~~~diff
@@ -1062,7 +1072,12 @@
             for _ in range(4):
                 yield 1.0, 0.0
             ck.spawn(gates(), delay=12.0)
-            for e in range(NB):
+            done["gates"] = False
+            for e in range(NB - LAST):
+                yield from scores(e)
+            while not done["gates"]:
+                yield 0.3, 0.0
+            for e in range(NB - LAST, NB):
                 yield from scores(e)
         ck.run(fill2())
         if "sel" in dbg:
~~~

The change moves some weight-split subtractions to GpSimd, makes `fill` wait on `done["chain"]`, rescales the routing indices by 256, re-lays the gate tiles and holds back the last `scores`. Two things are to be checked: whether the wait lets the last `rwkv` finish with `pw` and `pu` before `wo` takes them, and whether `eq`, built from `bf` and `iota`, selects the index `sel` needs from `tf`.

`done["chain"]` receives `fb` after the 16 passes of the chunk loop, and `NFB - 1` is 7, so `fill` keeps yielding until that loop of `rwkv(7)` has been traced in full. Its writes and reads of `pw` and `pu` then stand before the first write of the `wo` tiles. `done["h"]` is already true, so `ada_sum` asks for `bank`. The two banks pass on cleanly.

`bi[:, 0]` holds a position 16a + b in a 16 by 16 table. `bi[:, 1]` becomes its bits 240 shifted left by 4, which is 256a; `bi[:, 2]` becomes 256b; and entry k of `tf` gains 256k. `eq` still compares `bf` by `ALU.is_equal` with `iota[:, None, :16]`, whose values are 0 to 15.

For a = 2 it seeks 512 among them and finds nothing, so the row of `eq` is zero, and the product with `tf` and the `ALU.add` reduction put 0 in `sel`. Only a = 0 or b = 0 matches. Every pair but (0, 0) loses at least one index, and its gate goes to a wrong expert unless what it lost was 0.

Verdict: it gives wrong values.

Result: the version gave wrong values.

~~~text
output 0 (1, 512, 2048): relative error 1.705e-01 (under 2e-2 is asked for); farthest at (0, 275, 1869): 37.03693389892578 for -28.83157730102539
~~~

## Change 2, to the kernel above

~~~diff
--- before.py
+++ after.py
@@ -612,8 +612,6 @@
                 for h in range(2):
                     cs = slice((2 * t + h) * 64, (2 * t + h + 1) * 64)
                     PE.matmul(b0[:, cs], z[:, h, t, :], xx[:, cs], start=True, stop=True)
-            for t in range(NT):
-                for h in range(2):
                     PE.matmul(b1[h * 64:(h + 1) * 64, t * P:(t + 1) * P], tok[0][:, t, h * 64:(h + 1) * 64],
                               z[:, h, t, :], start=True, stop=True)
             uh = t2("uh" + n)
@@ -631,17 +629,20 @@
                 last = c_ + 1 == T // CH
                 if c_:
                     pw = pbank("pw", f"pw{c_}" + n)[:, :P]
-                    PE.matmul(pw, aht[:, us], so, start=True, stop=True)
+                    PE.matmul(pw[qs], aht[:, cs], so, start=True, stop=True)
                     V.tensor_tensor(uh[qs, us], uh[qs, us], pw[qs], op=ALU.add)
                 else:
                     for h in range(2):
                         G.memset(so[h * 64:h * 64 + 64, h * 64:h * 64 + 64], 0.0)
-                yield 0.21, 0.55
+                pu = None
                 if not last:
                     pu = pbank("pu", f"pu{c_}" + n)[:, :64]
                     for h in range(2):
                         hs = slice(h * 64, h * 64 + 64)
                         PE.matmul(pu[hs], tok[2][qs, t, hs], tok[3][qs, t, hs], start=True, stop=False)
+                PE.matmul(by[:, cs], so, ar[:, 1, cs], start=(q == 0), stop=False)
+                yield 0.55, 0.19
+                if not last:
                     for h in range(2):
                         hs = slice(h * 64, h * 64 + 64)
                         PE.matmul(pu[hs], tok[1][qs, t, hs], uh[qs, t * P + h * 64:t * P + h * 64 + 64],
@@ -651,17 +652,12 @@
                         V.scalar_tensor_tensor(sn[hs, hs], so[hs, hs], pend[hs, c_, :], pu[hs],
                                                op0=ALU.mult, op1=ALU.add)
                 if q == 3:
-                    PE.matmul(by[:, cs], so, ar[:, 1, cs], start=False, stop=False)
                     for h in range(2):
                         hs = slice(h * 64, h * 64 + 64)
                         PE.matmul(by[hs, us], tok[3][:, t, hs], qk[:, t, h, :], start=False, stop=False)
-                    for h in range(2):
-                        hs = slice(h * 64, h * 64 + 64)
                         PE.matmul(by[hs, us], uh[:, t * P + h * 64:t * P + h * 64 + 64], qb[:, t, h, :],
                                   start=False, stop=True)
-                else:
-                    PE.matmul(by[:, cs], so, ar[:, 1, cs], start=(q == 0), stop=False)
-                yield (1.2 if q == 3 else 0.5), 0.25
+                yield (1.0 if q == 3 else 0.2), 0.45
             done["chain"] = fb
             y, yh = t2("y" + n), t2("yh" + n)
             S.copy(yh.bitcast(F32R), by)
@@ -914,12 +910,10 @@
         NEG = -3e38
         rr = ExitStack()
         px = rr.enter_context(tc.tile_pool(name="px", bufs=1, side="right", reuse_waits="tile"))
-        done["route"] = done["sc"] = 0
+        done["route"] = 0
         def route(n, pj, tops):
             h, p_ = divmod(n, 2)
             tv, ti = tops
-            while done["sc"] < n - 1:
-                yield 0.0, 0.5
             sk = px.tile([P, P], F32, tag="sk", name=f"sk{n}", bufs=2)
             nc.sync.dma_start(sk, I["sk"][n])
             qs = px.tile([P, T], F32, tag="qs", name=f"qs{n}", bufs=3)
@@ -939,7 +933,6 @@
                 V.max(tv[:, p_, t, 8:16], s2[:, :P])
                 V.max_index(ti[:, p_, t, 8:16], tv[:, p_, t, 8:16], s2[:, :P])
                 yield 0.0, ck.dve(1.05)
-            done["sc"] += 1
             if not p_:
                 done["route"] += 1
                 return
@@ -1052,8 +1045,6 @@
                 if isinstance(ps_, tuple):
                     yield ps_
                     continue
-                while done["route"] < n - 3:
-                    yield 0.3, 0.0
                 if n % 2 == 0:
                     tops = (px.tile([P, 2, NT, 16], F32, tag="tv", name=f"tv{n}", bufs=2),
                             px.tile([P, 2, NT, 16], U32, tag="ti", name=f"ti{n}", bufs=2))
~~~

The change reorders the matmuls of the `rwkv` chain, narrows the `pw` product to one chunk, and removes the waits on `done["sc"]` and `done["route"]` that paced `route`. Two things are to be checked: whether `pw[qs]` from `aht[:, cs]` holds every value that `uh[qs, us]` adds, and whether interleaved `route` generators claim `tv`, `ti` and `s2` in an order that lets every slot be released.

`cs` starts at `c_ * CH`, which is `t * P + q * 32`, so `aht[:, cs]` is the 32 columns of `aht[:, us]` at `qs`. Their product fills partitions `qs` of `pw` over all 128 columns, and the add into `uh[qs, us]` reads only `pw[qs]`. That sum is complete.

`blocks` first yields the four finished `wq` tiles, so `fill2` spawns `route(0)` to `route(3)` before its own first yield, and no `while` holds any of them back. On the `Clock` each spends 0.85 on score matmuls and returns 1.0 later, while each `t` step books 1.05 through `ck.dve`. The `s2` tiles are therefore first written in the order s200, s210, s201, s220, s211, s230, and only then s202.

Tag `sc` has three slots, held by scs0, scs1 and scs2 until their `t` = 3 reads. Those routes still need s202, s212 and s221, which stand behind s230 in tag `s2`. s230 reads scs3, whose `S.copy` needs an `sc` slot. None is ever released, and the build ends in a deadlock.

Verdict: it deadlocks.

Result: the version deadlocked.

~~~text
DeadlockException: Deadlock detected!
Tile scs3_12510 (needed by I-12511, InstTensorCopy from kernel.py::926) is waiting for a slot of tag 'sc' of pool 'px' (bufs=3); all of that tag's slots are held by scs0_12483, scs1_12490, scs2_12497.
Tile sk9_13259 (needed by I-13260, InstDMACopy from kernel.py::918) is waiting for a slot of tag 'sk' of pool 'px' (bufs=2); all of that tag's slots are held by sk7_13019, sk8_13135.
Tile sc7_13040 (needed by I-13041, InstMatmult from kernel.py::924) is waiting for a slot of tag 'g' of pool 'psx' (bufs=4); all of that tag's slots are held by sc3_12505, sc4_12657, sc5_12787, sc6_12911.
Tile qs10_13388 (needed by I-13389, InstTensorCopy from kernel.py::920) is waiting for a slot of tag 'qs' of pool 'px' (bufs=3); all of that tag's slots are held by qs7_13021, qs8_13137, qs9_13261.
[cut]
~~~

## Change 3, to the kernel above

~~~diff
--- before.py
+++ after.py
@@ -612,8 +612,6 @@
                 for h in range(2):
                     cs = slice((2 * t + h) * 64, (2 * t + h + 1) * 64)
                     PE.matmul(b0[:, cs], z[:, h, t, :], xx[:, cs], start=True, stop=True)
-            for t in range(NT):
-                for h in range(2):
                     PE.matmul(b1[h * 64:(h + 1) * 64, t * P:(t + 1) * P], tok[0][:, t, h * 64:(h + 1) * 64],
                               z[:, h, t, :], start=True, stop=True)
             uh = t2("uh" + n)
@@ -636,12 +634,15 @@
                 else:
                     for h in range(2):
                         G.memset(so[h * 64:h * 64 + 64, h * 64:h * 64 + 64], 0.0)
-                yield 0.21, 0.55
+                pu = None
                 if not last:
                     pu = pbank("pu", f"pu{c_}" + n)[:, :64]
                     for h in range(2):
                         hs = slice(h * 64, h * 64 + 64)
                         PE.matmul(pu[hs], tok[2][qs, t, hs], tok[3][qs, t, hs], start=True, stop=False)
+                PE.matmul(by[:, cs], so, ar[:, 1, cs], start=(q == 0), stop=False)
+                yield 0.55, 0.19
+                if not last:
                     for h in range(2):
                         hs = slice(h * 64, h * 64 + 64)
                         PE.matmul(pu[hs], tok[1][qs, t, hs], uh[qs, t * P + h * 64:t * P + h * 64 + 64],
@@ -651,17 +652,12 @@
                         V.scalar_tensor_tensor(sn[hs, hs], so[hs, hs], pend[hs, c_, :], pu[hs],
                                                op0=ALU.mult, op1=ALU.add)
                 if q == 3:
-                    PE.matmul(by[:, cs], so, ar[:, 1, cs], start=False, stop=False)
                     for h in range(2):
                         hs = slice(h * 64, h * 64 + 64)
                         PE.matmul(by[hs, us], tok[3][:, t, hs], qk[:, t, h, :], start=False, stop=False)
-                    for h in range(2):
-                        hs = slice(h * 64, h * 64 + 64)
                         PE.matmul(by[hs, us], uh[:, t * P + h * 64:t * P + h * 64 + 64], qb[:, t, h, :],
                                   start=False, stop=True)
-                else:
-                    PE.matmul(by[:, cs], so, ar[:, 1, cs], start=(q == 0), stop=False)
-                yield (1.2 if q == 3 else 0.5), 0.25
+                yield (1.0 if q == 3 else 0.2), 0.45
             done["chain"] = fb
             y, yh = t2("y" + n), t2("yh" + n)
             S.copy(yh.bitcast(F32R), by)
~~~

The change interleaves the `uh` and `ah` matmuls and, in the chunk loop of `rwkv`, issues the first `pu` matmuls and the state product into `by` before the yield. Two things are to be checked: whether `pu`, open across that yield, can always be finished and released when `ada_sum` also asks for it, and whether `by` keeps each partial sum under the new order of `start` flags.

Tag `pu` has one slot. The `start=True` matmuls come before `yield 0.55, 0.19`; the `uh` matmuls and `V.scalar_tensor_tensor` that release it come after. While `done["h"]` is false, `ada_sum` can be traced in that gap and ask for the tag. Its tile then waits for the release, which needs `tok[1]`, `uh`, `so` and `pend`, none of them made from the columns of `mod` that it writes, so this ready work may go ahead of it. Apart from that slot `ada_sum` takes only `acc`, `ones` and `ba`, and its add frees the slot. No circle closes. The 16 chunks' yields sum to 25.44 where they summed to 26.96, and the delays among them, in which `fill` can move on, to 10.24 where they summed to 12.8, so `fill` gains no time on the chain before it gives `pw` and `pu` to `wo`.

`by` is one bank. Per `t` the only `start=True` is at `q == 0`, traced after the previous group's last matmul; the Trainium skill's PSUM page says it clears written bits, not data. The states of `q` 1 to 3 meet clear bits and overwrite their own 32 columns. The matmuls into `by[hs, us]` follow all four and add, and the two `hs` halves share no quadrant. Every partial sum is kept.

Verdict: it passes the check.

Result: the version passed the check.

________________________________________

#### [TASK TO CARRY OUT]
Write out exactly the lines that fall from the line with "are 0 to 15." to the line with "Verdict: it gives wrong values." in the records above, keeping both ends.

#### [TASK ANSWER]
`bi[:, 0]` holds a position 16a + b in a 16 by 16 table. `bi[:, 1]` becomes its bits 240 shifted left by 4, which is 256a; `bi[:, 2]` becomes 256b; and entry k of `tf` gains 256k. `eq` still compares `bf` by `ALU.is_equal` with `iota[:, None, :16]`, whose values are 0 to 15.

For a = 2 it seeks 512 among them and finds nothing, so the row of `eq` is zero, and the product with `tf` and the `ALU.add` reduction put 0 in `sel`. Only a = 0 or b = 0 matches. Every pair but (0, 0) loses at least one index, and its gate goes to a wrong expert unless what it lost was 0.

Verdict: it gives wrong values.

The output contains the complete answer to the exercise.